Task statement:
A stretch of the entries below is to be set down exactly, running from the line with "panel = ORDER.index(tile" through the line with "T, 4, KH, TH)", both included, and no other line.

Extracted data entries
━━━━━━━━━━━━━━━━━━━━
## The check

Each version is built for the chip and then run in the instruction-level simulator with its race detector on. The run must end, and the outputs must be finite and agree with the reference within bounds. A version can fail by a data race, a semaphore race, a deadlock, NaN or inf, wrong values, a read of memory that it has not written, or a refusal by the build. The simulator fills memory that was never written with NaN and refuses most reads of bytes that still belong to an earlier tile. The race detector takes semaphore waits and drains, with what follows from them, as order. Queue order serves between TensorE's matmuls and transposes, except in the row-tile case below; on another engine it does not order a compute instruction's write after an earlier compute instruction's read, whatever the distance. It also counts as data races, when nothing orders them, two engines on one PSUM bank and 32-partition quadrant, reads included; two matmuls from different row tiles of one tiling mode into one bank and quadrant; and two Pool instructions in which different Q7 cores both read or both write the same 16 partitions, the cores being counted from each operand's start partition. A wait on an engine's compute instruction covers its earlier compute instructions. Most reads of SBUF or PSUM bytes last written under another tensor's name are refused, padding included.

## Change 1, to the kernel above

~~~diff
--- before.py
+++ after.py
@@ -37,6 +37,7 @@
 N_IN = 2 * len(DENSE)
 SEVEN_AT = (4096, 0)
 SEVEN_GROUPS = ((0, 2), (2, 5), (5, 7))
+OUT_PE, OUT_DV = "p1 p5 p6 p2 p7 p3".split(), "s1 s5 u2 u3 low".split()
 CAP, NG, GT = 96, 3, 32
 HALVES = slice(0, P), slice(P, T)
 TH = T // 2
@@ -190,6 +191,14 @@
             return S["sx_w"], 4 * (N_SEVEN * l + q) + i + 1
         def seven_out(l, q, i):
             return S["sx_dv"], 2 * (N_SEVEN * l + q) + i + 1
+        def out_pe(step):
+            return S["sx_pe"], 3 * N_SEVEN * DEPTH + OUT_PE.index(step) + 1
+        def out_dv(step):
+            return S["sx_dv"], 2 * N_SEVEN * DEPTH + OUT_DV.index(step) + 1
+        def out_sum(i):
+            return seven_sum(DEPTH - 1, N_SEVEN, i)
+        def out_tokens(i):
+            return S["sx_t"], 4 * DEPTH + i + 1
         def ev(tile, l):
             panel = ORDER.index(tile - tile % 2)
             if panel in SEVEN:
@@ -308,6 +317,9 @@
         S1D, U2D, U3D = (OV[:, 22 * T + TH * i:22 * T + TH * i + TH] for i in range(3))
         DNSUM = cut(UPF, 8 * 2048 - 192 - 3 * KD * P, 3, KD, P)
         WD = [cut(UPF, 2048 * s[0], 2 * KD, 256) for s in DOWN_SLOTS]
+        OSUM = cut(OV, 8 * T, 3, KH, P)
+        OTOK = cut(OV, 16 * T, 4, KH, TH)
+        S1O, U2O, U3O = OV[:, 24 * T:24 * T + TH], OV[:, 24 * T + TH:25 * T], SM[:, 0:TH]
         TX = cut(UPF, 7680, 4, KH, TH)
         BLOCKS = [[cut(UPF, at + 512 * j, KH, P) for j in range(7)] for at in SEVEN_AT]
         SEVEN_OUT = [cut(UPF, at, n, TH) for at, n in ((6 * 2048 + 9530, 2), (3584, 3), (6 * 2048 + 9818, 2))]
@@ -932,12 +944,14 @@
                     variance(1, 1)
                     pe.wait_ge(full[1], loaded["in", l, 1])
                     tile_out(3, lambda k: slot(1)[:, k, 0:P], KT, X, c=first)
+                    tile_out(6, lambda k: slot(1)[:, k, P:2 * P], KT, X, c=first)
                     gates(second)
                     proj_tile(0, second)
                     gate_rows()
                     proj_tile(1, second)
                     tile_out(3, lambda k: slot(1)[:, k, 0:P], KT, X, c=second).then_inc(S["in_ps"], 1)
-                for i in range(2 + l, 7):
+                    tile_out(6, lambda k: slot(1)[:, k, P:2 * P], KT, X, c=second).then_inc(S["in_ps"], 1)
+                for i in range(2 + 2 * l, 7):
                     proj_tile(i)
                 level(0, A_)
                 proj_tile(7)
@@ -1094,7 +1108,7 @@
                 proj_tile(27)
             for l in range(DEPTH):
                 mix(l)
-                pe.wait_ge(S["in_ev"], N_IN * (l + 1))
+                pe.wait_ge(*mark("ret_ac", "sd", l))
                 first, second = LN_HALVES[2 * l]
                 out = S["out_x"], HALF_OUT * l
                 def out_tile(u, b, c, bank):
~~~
━━━━━━━━━━━━━━━━━━━━
Answer box:
             panel = ORDER.index(tile - tile % 2)
             if panel in SEVEN:
@@ -308,6 +317,9 @@
         S1D, U2D, U3D = (OV[:, 22 * T + TH * i:22 * T + TH * i + TH] for i in range(3))
         DNSUM = cut(UPF, 8 * 2048 - 192 - 3 * KD * P, 3, KD, P)
         WD = [cut(UPF, 2048 * s[0], 2 * KD, 256) for s in DOWN_SLOTS]
+        OSUM = cut(OV, 8 * T, 3, KH, P)
+        OTOK = cut(OV, 16 * T, 4, KH, TH)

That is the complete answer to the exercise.